--- TASK INPUT ---

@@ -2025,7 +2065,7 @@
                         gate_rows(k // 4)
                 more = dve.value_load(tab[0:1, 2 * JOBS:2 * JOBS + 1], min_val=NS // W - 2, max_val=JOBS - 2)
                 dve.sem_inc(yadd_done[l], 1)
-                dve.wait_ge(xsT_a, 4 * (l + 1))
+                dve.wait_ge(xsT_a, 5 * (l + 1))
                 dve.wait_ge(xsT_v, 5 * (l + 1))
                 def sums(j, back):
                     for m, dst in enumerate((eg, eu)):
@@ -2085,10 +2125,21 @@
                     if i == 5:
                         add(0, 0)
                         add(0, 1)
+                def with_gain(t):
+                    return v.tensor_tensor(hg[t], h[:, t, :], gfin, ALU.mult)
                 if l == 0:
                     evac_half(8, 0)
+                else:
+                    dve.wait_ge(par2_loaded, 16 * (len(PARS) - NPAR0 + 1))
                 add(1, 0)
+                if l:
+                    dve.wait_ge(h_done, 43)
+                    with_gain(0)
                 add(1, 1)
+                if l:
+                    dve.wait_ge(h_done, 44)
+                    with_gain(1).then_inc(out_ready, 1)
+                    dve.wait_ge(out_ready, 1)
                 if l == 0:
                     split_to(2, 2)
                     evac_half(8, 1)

--- WORK TASK ---
Your task is to extract all of the records exactly.

--- TASK OUTPUT ---
@@ -2025,7 +2065,7 @@
                         gate_rows(k // 4)
                 more = dve.value_load(tab[0:1, 2 * JOBS:2 * JOBS + 1], min_val=NS // W - 2, max_val=JOBS - 2)
                 dve.sem_inc(yadd_done[l], 1)
-                dve.wait_ge(xsT_a, 4 * (l + 1))
+                dve.wait_ge(xsT_a, 5 * (l + 1))
                 dve.wait_ge(xsT_v, 5 * (l + 1))
                 def sums(j, back):
                     for m, dst in enumerate((eg, eu)):
@@ -2085,10 +2125,21 @@
                     if i == 5:
                         add(0, 0)
                         add(0, 1)
+                def with_gain(t):
+                    return v.tensor_tensor(hg[t], h[:, t, :], gfin, ALU.mult)
                 if l == 0:
                     evac_half(8, 0)
+                else:
+                    dve.wait_ge(par2_loaded, 16 * (len(PARS) - NPAR0 + 1))
                 add(1, 0)
+                if l:
+                    dve.wait_ge(h_done, 43)
+                    with_gain(0)
                 add(1, 1)
+                if l:
+                    dve.wait_ge(h_done, 44)
+                    with_gain(1).then_inc(out_ready, 1)
+                    dve.wait_ge(out_ready, 1)
                 if l == 0:
                     split_to(2, 2)
                     evac_half(8, 1)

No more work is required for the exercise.